Exercise prompt:
In the data below, find the line containing "is dropped from", then set down that line and every later line up to and including the line containing "directly and adds", exactly.
═════ Data section ═════
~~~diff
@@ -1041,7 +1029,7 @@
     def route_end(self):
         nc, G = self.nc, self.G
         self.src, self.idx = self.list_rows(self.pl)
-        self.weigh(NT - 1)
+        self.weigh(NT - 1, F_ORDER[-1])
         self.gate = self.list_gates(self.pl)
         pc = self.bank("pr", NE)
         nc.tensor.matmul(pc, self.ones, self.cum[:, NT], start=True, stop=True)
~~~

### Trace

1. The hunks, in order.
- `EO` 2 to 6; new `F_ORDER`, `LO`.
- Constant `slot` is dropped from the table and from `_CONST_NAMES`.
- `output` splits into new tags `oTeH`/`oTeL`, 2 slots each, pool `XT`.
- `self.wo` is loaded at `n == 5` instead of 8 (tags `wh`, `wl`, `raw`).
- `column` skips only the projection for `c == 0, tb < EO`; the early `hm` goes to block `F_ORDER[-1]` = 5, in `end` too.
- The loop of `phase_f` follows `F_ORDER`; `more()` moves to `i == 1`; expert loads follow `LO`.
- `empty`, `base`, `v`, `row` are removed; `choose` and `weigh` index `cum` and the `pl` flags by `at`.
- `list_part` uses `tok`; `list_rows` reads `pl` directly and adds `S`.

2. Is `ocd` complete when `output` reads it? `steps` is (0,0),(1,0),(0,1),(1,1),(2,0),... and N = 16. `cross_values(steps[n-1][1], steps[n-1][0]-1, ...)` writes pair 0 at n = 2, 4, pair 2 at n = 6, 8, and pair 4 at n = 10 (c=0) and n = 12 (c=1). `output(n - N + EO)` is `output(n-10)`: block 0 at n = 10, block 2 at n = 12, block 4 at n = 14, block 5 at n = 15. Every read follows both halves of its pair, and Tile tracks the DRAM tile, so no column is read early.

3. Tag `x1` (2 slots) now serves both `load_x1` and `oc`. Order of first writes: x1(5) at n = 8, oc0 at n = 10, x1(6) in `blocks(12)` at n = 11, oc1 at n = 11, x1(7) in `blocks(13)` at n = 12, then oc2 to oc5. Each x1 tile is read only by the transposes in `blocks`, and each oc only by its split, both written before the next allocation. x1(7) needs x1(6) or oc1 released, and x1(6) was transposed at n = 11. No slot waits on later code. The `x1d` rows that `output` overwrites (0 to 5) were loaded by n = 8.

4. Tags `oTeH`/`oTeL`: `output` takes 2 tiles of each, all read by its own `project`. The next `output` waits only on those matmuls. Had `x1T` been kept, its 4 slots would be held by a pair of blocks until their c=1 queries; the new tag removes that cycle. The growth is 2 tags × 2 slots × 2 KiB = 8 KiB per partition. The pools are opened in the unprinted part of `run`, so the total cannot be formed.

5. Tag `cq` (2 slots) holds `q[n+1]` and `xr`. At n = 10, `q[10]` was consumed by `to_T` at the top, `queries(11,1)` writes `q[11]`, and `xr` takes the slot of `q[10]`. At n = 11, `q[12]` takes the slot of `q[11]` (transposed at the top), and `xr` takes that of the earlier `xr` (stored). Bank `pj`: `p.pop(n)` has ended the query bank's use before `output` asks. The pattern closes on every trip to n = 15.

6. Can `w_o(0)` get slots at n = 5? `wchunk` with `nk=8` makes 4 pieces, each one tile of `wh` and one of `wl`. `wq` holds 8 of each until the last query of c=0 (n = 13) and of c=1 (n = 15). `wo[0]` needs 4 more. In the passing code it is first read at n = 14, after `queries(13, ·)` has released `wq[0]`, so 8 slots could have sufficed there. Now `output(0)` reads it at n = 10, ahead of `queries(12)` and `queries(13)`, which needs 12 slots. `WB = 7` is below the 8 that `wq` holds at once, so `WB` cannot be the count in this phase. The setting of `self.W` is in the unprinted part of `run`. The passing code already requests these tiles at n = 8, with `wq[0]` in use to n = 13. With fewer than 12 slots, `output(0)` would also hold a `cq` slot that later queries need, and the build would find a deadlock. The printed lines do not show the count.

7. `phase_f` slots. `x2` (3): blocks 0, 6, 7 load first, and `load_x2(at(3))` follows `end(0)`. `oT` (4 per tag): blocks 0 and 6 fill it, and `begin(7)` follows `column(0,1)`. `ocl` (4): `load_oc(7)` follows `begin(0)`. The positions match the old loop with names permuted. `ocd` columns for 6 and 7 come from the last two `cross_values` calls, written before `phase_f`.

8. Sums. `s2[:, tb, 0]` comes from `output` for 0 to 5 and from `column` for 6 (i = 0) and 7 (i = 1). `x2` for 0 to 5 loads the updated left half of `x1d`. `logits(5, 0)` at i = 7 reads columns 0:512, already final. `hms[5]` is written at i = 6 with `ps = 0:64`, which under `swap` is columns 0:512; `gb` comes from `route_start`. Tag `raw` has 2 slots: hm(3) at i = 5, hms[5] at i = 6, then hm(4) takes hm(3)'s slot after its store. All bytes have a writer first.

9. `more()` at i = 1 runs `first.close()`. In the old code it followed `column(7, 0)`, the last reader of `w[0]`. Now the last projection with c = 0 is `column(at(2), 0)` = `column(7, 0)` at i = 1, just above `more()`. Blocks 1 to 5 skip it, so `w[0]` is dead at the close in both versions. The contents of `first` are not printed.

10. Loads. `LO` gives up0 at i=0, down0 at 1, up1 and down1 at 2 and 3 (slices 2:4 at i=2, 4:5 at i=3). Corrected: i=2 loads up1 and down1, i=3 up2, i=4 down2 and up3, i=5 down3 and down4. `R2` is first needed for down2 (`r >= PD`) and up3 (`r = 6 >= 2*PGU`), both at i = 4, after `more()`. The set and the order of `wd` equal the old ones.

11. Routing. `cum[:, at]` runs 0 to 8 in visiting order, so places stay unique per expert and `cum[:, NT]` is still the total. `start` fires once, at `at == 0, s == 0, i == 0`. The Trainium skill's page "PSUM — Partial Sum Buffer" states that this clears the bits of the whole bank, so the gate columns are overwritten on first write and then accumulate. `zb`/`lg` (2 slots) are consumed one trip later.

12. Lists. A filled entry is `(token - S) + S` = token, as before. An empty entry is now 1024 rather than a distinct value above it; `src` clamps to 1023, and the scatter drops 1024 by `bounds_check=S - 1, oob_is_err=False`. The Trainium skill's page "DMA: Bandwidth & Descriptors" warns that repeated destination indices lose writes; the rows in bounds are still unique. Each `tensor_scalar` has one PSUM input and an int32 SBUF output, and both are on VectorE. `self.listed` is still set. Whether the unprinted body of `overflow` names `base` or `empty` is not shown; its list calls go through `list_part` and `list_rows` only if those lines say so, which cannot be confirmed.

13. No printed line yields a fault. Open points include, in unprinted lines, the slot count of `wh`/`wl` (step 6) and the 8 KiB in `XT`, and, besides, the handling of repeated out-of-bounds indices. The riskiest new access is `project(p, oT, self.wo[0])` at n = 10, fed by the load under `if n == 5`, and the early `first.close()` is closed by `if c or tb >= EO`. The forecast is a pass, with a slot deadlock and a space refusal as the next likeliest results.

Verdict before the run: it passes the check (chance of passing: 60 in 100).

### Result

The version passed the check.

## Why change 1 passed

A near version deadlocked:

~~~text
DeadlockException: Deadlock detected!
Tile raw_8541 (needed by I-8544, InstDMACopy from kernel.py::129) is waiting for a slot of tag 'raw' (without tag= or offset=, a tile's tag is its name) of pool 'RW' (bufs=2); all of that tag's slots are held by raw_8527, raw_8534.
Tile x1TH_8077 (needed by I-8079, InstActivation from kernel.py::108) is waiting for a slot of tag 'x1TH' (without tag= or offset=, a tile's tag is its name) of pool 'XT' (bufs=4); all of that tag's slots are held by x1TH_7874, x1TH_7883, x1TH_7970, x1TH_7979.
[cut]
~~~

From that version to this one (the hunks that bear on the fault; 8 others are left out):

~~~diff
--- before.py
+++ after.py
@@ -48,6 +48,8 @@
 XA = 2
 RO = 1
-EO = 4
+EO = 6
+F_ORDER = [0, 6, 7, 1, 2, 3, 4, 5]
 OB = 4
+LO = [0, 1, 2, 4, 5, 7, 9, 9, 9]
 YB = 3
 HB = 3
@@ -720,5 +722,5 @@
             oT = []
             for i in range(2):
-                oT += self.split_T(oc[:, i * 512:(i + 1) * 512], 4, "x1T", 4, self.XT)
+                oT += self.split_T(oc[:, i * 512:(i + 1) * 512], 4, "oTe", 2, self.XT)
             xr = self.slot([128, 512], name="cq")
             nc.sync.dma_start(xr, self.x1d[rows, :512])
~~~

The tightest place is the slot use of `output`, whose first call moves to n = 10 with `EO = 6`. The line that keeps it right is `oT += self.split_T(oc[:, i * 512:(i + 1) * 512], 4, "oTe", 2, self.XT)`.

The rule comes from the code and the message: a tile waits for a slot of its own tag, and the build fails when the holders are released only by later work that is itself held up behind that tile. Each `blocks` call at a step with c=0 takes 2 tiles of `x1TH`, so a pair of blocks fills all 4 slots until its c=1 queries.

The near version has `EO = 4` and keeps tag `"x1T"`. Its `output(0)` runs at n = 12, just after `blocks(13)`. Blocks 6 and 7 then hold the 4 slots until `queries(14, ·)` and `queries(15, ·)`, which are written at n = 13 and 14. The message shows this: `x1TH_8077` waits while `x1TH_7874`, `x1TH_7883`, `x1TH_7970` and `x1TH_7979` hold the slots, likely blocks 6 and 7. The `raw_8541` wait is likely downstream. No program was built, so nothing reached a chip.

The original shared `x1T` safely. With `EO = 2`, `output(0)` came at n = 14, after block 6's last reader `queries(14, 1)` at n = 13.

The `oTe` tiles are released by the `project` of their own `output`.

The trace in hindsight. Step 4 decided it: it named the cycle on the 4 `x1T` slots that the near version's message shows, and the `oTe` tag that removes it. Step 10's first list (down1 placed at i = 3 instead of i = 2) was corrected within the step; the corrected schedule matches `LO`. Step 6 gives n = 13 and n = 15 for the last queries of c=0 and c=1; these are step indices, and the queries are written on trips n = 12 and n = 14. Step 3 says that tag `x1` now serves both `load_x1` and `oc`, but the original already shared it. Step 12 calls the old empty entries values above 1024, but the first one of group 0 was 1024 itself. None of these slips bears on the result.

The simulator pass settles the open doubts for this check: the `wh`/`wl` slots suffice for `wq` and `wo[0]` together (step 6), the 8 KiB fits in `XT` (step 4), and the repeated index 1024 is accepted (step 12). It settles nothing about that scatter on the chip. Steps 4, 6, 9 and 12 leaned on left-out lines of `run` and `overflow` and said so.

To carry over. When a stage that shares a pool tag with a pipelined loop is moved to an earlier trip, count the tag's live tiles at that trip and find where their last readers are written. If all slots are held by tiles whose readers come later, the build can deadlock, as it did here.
═════
Task solution:
- Constant `slot` is dropped from the table and from `_CONST_NAMES`.
- `output` splits into new tags `oTeH`/`oTeL`, 2 slots each, pool `XT`.
- `self.wo` is loaded at `n == 5` instead of 8 (tags `wh`, `wl`, `raw`).
- `column` skips only the projection for `c == 0, tb < EO`; the early `hm` goes to block `F_ORDER[-1]` = 5, in `end` too.
- The loop of `phase_f` follows `F_ORDER`; `more()` moves to `i == 1`; expert loads follow `LO`.
- `empty`, `base`, `v`, `row` are removed; `choose` and `weigh` index `cum` and the `pl` flags by `at`.
- `list_part` uses `tok`; `list_rows` reads `pl` directly and adds `S`.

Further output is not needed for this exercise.